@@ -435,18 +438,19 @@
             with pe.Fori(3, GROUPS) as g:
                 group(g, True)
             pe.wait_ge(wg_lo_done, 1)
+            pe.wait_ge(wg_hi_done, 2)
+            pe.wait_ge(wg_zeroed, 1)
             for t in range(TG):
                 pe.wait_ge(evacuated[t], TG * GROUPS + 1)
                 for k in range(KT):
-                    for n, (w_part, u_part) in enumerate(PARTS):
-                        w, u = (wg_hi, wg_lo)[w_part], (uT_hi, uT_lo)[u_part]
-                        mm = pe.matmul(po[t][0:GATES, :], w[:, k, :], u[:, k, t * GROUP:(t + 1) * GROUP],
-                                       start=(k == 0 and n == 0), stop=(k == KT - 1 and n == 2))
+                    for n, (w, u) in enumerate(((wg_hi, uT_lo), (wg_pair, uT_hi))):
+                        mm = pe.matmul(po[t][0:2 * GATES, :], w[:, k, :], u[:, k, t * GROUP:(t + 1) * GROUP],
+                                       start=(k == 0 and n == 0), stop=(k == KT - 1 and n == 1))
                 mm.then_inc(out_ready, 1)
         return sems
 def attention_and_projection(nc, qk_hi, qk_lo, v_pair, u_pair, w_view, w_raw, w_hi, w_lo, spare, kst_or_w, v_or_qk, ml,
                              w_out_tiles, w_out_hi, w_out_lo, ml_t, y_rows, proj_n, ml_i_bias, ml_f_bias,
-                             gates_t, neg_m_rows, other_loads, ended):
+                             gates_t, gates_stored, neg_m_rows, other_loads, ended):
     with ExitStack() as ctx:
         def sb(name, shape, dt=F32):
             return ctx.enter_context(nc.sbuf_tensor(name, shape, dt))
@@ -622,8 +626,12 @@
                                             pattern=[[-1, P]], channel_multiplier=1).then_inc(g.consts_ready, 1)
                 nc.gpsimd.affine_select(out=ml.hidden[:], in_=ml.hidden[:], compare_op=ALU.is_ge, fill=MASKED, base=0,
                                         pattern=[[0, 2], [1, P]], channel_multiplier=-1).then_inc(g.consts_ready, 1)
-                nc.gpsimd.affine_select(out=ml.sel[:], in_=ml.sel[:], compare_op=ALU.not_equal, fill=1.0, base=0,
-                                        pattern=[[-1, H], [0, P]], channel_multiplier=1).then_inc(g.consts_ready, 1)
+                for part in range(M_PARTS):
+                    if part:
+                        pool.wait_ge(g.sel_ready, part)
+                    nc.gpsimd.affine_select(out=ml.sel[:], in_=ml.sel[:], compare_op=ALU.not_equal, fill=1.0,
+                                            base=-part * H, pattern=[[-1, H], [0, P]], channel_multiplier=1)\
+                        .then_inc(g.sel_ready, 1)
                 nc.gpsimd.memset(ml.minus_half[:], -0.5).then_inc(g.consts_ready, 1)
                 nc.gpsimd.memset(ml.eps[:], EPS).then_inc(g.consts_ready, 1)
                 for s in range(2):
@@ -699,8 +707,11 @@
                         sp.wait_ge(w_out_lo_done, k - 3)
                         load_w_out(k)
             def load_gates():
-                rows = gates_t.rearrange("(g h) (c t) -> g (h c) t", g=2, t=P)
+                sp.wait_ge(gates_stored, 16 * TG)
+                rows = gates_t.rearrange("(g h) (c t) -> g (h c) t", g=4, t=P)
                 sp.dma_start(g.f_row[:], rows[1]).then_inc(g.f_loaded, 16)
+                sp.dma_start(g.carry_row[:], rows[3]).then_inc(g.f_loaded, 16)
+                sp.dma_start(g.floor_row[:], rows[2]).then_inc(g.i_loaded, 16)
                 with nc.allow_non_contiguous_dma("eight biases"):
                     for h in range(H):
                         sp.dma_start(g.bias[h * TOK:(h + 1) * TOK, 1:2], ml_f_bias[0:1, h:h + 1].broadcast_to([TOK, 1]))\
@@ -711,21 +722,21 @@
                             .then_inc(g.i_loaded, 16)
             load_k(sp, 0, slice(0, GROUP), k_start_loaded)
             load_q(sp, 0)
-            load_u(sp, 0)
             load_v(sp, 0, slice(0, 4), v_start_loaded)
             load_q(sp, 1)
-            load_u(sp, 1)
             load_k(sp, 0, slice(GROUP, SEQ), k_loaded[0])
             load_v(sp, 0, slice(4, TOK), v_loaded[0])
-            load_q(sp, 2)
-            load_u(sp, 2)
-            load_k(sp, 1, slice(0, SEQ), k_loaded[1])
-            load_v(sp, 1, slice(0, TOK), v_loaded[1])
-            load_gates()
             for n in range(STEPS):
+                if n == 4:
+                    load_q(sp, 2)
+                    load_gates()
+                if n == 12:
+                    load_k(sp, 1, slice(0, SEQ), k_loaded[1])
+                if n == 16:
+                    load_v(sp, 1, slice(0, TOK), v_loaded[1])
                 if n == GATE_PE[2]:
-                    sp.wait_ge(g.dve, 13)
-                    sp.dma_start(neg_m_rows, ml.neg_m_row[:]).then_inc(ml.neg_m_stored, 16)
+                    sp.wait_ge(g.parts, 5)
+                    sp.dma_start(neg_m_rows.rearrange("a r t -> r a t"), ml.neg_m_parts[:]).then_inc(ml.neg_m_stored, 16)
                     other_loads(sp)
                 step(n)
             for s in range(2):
____
## Task prompt
Reproduce exactly, and only, the part of the listing above that begins at the line with "load_v(sp, 0, slice(4, TOK), v_loaded[0])" and goes on through the line with "other_loads(sp)".

## Completed exercise
             load_v(sp, 0, slice(4, TOK), v_loaded[0])
-            load_q(sp, 2)
-            load_u(sp, 2)
-            load_k(sp, 1, slice(0, SEQ), k_loaded[1])
-            load_v(sp, 1, slice(0, TOK), v_loaded[1])
-            load_gates()
             for n in range(STEPS):
+                if n == 4:
+                    load_q(sp, 2)
+                    load_gates()
+                if n == 12:
+                    load_k(sp, 1, slice(0, SEQ), k_loaded[1])
+                if n == 16:
+                    load_v(sp, 1, slice(0, TOK), v_loaded[1])
                 if n == GATE_PE[2]:
-                    sp.wait_ge(g.dve, 13)
-                    sp.dma_start(neg_m_rows, ml.neg_m_row[:]).then_inc(ml.neg_m_stored, 16)
+                    sp.wait_ge(g.parts, 5)
+                    sp.dma_start(neg_m_rows.rearrange("a r t -> r a t"), ml.neg_m_parts[:]).then_inc(ml.neg_m_stored, 16)
                     other_loads(sp)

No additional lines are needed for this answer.